## Description of the task
Would you please return the line containing "Verdict before the" and all the lines after it through the end of the records below, unchanged and on their own?

## Extracted material
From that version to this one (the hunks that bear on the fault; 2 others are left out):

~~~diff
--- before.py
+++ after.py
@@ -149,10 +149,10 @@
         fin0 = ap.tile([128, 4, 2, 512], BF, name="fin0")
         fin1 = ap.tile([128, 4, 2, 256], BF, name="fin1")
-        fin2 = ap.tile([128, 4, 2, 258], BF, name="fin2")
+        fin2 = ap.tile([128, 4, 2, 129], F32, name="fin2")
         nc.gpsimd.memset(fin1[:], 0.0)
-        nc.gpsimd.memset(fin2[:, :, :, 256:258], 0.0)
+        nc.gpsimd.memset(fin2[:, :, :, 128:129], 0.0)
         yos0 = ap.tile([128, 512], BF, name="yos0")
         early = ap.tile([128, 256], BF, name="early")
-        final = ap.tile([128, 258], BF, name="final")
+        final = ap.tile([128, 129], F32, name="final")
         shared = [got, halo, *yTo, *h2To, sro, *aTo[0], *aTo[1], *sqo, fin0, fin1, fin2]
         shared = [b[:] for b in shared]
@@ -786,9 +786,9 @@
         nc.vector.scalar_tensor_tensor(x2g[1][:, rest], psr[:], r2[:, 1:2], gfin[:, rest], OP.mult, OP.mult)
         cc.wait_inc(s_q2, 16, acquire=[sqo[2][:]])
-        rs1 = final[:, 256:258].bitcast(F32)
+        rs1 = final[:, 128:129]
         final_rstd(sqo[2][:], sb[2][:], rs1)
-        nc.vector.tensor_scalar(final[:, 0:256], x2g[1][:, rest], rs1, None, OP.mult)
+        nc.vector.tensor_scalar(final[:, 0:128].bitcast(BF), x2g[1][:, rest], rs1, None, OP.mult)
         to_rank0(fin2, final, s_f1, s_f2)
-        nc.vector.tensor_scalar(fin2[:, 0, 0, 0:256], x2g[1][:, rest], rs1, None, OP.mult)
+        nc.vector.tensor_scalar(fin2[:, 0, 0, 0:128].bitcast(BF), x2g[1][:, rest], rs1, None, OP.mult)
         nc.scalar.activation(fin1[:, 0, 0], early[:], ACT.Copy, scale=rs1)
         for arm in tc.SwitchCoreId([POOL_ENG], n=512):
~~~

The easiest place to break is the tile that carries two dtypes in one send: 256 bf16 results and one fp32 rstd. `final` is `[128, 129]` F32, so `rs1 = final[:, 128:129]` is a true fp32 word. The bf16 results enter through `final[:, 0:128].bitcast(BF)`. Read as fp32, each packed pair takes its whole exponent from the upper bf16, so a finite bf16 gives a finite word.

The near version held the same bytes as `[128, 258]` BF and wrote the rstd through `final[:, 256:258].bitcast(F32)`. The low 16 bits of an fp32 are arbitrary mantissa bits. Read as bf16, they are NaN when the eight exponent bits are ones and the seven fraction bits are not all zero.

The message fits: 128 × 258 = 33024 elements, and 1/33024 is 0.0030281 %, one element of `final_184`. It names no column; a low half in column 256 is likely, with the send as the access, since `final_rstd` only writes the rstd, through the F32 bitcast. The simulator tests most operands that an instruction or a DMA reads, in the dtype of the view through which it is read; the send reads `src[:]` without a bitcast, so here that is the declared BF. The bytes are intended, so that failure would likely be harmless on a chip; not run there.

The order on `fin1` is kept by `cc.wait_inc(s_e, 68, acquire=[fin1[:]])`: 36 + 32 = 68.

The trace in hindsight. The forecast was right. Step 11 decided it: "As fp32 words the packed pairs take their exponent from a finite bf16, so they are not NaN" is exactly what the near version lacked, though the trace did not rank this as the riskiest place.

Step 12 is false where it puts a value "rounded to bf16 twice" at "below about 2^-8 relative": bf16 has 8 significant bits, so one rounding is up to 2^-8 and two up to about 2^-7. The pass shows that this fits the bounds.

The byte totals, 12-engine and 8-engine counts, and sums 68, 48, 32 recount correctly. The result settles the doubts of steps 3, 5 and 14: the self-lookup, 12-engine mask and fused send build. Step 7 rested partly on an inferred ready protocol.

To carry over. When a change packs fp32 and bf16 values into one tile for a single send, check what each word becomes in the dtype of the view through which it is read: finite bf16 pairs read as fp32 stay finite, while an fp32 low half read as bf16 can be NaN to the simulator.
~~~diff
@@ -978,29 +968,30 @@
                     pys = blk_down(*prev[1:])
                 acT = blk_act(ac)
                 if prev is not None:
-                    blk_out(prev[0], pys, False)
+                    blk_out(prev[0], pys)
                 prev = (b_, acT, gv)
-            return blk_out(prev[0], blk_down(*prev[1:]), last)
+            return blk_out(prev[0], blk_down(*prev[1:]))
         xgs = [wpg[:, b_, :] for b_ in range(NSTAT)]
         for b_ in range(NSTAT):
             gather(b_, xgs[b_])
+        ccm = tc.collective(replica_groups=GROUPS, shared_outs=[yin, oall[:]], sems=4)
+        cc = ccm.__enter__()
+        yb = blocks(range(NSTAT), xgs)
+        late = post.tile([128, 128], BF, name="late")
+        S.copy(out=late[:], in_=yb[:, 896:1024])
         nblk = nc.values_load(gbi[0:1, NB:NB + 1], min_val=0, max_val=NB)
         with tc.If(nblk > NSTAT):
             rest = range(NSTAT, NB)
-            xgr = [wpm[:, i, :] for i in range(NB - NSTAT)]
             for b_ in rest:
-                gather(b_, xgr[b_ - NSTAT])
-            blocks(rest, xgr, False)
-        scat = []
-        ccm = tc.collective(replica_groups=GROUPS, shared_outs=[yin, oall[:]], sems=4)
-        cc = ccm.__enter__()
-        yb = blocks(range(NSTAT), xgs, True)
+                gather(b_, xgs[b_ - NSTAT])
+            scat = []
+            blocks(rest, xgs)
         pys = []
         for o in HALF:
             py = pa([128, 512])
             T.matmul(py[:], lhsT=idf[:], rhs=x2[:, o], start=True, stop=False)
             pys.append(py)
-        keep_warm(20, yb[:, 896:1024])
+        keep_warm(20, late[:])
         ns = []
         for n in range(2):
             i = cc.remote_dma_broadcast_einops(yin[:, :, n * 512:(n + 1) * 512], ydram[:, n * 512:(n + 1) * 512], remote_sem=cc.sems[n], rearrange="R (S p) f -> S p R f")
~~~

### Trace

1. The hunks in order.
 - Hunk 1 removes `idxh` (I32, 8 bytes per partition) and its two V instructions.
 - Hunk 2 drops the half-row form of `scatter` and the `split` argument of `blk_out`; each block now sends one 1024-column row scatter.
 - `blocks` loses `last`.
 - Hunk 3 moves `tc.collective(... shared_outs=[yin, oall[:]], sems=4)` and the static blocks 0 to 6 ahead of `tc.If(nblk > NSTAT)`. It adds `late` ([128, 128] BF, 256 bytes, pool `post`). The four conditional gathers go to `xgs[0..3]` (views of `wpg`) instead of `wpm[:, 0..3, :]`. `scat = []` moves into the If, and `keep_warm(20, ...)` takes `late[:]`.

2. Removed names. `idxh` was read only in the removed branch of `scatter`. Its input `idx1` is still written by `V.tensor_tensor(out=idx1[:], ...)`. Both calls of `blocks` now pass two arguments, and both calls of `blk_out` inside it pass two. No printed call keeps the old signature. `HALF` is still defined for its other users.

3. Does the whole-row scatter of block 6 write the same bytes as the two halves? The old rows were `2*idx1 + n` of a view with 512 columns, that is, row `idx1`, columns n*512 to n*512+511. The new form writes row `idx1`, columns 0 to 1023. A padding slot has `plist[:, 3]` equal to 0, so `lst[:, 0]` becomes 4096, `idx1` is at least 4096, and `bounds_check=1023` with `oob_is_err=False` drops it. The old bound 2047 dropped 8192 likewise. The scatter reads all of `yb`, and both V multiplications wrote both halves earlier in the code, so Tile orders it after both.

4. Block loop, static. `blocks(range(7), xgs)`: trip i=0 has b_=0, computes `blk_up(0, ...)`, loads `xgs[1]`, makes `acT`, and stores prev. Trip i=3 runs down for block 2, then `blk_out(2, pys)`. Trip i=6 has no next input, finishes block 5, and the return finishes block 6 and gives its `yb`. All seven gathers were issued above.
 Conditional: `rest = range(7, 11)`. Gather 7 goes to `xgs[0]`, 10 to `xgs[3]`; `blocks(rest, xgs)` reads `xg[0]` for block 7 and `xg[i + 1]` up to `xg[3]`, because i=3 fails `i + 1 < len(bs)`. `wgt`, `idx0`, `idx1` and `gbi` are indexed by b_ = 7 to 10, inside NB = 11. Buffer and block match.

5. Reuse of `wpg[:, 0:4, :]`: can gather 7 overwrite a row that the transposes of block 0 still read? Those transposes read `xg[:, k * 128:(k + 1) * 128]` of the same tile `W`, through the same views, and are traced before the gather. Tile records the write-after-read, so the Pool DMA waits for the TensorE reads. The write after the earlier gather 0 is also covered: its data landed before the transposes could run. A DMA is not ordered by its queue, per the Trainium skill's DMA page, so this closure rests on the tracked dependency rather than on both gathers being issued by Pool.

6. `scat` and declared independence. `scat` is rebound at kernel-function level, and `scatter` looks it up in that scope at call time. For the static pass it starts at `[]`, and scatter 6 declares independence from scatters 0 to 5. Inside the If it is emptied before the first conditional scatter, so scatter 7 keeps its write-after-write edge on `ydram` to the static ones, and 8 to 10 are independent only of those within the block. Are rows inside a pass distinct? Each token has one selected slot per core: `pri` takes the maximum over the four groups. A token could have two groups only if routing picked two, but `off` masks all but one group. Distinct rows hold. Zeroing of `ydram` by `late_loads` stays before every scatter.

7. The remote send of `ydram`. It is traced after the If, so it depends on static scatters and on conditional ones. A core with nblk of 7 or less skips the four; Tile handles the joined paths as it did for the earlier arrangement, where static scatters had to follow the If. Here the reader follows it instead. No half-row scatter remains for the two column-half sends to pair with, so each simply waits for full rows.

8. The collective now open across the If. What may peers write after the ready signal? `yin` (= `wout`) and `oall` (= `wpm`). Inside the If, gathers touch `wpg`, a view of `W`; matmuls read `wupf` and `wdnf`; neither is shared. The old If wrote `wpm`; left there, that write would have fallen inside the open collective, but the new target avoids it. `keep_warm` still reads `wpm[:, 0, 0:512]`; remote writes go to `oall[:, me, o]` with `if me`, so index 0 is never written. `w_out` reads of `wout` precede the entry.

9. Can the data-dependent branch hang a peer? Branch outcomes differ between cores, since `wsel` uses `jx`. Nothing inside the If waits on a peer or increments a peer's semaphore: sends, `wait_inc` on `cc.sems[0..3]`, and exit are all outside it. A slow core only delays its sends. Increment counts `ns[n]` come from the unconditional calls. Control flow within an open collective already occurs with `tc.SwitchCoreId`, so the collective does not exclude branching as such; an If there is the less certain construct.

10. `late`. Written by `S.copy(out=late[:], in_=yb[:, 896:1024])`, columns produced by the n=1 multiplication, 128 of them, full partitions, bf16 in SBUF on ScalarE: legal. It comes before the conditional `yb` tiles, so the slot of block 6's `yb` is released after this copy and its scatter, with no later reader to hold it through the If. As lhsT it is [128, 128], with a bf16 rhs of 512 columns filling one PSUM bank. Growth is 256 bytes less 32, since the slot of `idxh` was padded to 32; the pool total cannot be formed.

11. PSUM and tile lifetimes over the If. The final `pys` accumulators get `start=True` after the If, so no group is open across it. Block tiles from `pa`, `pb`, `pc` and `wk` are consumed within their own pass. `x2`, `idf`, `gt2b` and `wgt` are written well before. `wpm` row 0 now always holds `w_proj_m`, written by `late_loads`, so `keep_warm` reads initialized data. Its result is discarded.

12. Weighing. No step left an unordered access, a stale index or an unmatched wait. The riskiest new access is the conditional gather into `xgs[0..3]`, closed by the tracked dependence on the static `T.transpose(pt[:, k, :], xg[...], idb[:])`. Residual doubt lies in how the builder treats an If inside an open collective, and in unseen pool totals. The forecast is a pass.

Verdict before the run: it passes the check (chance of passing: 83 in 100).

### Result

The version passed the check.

## Completed task
Verdict before the run: it passes the check (chance of passing: 83 in 100).

### Result

The version passed the check.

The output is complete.